--- Information shown ---

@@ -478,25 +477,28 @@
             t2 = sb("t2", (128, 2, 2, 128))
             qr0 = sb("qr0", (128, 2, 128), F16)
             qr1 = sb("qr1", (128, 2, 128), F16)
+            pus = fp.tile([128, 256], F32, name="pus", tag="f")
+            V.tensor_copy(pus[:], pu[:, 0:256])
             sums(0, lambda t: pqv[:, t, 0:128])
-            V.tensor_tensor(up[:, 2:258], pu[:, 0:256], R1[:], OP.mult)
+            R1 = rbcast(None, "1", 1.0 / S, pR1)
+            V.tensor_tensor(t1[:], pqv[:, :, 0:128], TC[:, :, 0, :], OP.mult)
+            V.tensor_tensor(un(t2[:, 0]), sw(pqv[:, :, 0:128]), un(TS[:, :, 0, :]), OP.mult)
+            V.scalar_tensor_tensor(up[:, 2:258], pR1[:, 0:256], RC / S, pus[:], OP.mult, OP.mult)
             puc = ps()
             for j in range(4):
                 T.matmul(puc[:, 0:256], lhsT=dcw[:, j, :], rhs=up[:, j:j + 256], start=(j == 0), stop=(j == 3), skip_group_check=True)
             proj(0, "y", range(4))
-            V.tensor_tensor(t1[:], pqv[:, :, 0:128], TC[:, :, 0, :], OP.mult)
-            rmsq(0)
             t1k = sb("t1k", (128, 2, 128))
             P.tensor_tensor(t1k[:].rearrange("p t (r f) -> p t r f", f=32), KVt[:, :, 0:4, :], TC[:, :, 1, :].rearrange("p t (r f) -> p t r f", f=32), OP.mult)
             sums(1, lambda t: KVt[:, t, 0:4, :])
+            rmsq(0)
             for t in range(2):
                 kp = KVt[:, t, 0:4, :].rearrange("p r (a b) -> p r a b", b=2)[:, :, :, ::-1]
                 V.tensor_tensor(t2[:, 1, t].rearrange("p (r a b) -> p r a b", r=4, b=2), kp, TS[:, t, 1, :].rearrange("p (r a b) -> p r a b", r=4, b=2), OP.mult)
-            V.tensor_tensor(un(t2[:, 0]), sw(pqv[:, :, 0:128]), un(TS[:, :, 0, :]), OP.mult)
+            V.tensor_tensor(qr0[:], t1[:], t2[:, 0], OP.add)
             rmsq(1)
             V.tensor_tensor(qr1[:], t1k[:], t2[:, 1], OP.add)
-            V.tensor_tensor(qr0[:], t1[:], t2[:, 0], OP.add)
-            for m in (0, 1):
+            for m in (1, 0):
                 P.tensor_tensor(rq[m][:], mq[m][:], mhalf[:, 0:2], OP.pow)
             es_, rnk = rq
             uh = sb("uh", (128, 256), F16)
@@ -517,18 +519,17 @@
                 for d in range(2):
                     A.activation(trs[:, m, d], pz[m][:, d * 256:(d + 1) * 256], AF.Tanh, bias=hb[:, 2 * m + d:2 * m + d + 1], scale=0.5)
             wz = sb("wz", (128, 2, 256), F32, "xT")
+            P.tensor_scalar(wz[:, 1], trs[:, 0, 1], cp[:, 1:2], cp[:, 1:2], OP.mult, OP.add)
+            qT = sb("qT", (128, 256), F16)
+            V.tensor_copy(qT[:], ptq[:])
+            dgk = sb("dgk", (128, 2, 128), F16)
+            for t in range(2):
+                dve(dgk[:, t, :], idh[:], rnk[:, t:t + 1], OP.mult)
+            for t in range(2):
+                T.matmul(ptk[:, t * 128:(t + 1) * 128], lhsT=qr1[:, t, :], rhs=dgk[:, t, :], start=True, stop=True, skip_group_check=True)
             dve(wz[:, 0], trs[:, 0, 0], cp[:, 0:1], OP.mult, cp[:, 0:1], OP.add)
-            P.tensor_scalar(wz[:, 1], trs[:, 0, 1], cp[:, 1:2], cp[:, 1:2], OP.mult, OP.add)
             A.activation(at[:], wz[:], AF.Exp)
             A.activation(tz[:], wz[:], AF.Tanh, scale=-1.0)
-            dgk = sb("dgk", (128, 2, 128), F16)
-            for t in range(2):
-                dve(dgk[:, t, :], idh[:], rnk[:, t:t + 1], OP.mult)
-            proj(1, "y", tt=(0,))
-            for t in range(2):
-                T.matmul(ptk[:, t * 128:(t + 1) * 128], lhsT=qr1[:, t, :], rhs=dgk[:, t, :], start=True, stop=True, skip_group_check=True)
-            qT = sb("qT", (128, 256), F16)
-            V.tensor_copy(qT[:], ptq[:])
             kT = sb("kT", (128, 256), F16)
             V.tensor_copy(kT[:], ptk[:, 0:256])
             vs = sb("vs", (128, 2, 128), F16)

---

Task » Above are the records; please copy exactly their first line and each line after it through the line containing "r (a b) -> p r", and no line after that.

Output of the task »
@@ -478,25 +477,28 @@
             t2 = sb("t2", (128, 2, 2, 128))
             qr0 = sb("qr0", (128, 2, 128), F16)
             qr1 = sb("qr1", (128, 2, 128), F16)
+            pus = fp.tile([128, 256], F32, name="pus", tag="f")
+            V.tensor_copy(pus[:], pu[:, 0:256])
             sums(0, lambda t: pqv[:, t, 0:128])
-            V.tensor_tensor(up[:, 2:258], pu[:, 0:256], R1[:], OP.mult)
+            R1 = rbcast(None, "1", 1.0 / S, pR1)
+            V.tensor_tensor(t1[:], pqv[:, :, 0:128], TC[:, :, 0, :], OP.mult)
+            V.tensor_tensor(un(t2[:, 0]), sw(pqv[:, :, 0:128]), un(TS[:, :, 0, :]), OP.mult)
+            V.scalar_tensor_tensor(up[:, 2:258], pR1[:, 0:256], RC / S, pus[:], OP.mult, OP.mult)
             puc = ps()
             for j in range(4):
                 T.matmul(puc[:, 0:256], lhsT=dcw[:, j, :], rhs=up[:, j:j + 256], start=(j == 0), stop=(j == 3), skip_group_check=True)
             proj(0, "y", range(4))
-            V.tensor_tensor(t1[:], pqv[:, :, 0:128], TC[:, :, 0, :], OP.mult)
-            rmsq(0)
             t1k = sb("t1k", (128, 2, 128))
             P.tensor_tensor(t1k[:].rearrange("p t (r f) -> p t r f", f=32), KVt[:, :, 0:4, :], TC[:, :, 1, :].rearrange("p t (r f) -> p t r f", f=32), OP.mult)
             sums(1, lambda t: KVt[:, t, 0:4, :])
+            rmsq(0)
             for t in range(2):
                 kp = KVt[:, t, 0:4, :].rearrange("p r (a b) -> p r a b", b=2)[:, :, :, ::-1]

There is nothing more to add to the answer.